Action item: Using the records below, output the stretch that opens with the line containing "# ... lines 313 to 320 left out" and closes with the line containing "nc.vector.tensor_tensor(dst[:, :, 32:64], t3, t4, ALU.add)", exactly and including both lines, with nothing more.

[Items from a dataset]
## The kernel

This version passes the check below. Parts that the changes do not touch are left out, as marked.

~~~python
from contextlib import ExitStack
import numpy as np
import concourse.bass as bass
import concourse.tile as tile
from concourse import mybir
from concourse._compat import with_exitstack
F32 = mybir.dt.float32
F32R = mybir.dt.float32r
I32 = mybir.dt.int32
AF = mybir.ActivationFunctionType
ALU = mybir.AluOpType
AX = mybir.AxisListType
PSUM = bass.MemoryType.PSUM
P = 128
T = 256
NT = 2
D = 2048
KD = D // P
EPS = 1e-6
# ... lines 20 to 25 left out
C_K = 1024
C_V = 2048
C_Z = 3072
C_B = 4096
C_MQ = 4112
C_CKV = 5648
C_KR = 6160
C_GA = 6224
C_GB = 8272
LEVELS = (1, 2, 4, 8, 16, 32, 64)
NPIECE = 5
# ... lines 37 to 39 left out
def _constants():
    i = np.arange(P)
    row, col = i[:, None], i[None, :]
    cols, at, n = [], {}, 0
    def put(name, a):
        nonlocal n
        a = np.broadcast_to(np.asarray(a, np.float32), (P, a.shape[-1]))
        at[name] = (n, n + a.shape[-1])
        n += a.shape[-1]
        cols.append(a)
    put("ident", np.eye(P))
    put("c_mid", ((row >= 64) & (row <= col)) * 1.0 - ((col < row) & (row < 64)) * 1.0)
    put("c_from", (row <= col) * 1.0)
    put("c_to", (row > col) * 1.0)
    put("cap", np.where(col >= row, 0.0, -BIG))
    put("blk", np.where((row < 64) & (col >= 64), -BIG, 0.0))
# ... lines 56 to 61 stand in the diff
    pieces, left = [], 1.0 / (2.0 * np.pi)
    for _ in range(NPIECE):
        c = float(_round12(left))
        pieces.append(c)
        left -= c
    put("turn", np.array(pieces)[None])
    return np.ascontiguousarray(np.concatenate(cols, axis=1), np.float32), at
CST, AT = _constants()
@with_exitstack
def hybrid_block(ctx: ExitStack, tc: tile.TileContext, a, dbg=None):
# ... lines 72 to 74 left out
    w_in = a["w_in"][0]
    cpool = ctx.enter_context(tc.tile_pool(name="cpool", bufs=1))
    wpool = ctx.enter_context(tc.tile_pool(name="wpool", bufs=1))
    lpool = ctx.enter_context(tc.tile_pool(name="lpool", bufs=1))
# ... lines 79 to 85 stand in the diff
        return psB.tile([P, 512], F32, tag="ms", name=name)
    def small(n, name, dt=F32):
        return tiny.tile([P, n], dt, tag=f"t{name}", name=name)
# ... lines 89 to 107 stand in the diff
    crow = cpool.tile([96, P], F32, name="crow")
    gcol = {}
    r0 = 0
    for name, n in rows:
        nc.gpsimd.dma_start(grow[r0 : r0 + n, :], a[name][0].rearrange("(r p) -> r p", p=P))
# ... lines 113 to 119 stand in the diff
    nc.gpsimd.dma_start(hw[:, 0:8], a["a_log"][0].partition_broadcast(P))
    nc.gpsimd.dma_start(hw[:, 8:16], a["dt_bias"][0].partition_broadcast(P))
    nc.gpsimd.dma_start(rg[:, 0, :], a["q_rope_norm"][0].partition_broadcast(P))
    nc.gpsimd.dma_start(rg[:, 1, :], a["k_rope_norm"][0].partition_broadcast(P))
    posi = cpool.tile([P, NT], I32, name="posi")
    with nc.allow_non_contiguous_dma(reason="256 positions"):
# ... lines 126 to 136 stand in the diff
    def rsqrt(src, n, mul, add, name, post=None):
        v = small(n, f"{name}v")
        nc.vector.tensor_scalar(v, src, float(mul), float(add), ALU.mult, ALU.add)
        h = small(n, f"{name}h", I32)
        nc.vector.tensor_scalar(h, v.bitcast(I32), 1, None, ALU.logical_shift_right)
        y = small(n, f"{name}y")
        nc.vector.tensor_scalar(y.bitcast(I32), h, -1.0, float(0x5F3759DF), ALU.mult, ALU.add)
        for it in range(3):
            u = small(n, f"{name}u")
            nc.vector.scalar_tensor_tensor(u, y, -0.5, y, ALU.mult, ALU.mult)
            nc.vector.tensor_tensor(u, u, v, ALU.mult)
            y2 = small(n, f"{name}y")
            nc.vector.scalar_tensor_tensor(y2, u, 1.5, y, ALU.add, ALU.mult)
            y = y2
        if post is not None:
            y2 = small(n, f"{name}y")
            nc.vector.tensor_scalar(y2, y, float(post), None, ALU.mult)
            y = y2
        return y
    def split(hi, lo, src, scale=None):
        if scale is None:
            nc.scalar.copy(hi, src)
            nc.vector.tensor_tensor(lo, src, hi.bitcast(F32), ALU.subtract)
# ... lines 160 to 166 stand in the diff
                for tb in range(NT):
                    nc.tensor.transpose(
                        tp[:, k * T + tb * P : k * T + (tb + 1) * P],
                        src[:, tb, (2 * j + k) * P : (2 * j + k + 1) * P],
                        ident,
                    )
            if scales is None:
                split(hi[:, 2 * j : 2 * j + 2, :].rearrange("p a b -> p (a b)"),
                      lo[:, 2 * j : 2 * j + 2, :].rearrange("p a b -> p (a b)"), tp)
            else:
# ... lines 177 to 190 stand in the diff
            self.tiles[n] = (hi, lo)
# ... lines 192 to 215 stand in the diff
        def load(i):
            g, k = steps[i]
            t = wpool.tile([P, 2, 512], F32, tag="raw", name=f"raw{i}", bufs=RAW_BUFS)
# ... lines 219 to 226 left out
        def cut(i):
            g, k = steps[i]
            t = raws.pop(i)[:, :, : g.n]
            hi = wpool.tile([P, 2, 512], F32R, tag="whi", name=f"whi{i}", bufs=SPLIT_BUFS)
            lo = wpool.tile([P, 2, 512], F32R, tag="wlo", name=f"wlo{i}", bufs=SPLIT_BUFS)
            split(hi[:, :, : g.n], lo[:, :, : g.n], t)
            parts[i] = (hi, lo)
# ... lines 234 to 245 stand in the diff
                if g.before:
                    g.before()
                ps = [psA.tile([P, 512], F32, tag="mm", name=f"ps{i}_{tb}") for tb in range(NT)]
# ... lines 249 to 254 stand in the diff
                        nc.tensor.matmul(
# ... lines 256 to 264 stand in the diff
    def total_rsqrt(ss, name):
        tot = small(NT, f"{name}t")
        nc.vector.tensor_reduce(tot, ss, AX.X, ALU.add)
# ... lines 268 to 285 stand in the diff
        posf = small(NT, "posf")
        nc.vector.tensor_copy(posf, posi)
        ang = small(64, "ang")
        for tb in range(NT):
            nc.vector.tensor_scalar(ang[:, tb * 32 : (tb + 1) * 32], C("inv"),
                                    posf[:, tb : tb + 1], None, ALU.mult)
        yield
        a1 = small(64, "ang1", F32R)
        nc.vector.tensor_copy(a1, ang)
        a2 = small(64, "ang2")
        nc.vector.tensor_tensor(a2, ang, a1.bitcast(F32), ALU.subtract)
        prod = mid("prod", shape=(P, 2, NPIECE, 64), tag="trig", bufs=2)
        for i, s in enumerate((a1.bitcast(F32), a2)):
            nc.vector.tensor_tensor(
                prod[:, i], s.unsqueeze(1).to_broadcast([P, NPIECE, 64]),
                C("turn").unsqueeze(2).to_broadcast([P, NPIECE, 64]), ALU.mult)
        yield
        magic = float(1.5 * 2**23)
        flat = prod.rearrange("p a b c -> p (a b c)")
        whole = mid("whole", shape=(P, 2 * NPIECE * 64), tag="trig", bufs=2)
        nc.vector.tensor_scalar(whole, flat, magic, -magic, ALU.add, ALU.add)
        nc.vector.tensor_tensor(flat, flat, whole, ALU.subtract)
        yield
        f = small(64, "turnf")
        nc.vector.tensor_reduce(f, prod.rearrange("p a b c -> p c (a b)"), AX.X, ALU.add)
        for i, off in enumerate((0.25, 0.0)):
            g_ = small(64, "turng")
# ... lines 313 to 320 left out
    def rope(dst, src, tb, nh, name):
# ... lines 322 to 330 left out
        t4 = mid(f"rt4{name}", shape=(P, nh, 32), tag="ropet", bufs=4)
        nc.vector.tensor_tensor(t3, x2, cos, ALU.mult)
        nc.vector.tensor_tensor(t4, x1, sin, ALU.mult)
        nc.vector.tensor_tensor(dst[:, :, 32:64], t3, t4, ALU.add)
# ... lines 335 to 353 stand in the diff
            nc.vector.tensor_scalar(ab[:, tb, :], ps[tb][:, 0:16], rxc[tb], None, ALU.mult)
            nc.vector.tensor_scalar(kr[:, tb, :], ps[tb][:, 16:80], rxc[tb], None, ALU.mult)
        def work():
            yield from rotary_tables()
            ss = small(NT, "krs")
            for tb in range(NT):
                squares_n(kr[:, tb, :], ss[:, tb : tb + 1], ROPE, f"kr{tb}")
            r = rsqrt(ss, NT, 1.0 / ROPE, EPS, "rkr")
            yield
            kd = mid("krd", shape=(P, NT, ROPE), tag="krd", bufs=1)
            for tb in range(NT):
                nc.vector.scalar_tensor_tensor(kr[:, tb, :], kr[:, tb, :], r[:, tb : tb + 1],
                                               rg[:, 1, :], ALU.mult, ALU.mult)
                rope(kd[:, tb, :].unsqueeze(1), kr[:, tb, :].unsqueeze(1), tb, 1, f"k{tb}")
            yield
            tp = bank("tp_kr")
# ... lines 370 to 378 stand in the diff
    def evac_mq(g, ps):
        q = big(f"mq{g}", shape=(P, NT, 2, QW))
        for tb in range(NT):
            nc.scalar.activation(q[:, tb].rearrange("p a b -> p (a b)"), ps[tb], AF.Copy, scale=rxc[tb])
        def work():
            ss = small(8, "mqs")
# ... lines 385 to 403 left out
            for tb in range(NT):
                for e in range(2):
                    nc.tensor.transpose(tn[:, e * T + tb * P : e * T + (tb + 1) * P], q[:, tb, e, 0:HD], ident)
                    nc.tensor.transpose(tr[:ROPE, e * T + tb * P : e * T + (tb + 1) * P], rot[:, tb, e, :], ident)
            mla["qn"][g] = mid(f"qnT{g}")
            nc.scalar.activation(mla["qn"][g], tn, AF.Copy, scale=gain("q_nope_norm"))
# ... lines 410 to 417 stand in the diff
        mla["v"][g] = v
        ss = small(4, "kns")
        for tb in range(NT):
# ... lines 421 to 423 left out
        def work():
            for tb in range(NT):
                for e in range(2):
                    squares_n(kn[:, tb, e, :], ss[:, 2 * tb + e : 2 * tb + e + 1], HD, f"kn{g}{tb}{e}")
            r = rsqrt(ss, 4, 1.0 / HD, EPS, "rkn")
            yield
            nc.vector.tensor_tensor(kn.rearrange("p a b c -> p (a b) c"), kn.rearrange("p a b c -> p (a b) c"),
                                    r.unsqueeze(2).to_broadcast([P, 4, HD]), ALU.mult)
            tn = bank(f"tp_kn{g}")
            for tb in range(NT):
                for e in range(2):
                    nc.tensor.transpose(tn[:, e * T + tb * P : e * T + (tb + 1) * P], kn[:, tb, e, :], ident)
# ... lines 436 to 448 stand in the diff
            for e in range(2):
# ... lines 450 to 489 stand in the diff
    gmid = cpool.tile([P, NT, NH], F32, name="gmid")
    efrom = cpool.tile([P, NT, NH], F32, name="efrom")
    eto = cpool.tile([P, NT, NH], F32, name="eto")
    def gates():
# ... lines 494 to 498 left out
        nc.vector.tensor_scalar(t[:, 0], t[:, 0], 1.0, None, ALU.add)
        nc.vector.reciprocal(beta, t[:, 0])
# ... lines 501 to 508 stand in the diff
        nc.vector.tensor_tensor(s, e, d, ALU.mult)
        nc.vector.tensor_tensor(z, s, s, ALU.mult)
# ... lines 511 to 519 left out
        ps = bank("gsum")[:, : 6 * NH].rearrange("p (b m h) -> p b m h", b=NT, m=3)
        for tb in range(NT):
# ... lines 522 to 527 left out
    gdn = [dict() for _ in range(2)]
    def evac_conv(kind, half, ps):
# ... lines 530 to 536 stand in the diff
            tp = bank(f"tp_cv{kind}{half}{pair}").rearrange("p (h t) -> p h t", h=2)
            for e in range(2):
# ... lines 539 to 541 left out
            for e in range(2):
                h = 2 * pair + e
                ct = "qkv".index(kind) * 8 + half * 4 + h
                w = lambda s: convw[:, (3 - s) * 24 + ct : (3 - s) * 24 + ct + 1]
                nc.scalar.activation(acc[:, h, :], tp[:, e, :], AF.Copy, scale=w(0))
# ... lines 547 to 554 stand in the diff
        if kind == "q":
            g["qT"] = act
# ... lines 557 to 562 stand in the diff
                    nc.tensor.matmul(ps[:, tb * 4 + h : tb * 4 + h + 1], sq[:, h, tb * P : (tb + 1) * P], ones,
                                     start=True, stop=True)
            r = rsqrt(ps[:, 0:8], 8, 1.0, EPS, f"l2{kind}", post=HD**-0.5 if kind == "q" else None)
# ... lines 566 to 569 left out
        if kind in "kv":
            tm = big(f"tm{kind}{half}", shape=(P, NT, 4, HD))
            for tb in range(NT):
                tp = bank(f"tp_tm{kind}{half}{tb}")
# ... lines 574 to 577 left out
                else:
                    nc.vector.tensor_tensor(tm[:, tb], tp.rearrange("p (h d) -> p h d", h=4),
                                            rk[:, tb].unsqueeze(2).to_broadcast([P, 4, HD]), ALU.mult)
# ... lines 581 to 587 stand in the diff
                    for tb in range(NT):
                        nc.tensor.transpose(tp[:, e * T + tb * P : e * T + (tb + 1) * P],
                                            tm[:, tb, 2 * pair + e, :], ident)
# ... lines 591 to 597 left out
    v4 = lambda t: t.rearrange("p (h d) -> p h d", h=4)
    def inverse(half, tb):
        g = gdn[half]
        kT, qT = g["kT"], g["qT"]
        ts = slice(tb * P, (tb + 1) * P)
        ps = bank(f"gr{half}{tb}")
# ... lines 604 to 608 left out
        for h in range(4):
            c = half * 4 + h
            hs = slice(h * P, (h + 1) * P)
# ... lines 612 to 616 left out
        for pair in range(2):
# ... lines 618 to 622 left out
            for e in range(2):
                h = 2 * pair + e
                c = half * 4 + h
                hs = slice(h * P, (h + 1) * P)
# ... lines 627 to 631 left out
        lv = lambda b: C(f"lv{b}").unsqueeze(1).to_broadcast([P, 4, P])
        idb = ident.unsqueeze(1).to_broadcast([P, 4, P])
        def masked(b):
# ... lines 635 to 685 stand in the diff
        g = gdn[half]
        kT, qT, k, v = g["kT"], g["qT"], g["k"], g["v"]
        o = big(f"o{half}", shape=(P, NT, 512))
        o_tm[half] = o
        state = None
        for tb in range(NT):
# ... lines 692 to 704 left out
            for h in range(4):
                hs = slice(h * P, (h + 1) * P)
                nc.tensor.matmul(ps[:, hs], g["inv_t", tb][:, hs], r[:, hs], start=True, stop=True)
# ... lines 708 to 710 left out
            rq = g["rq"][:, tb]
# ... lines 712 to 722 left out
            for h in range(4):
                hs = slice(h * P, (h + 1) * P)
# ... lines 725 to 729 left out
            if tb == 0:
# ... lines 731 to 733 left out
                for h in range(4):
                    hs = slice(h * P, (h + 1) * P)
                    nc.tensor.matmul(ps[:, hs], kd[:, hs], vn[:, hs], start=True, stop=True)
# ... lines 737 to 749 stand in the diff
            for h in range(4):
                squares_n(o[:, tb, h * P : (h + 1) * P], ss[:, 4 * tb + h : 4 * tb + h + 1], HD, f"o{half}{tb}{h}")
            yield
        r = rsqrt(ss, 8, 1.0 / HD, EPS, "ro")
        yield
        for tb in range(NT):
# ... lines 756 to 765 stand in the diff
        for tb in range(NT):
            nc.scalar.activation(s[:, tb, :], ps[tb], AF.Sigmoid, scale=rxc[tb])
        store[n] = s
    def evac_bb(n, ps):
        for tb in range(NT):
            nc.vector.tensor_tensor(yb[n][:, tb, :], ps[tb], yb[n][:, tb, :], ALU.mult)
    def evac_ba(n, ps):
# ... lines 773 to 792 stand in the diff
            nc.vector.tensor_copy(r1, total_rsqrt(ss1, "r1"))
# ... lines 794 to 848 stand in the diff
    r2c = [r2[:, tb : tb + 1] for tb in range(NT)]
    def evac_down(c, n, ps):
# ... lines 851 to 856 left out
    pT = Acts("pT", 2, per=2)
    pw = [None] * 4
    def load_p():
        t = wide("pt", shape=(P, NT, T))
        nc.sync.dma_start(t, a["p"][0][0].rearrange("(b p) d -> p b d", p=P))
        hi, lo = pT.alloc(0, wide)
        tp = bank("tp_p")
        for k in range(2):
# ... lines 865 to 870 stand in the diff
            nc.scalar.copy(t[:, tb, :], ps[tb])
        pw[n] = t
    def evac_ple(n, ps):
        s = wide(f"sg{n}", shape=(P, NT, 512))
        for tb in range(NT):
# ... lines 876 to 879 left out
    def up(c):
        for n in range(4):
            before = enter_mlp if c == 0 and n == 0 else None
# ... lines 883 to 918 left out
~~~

Your response:
# ... lines 313 to 320 left out
    def rope(dst, src, tb, nh, name):
# ... lines 322 to 330 left out
        t4 = mid(f"rt4{name}", shape=(P, nh, 32), tag="ropet", bufs=4)
        nc.vector.tensor_tensor(t3, x2, cos, ALU.mult)
        nc.vector.tensor_tensor(t4, x1, sin, ALU.mult)
        nc.vector.tensor_tensor(dst[:, :, 32:64], t3, t4, ALU.add)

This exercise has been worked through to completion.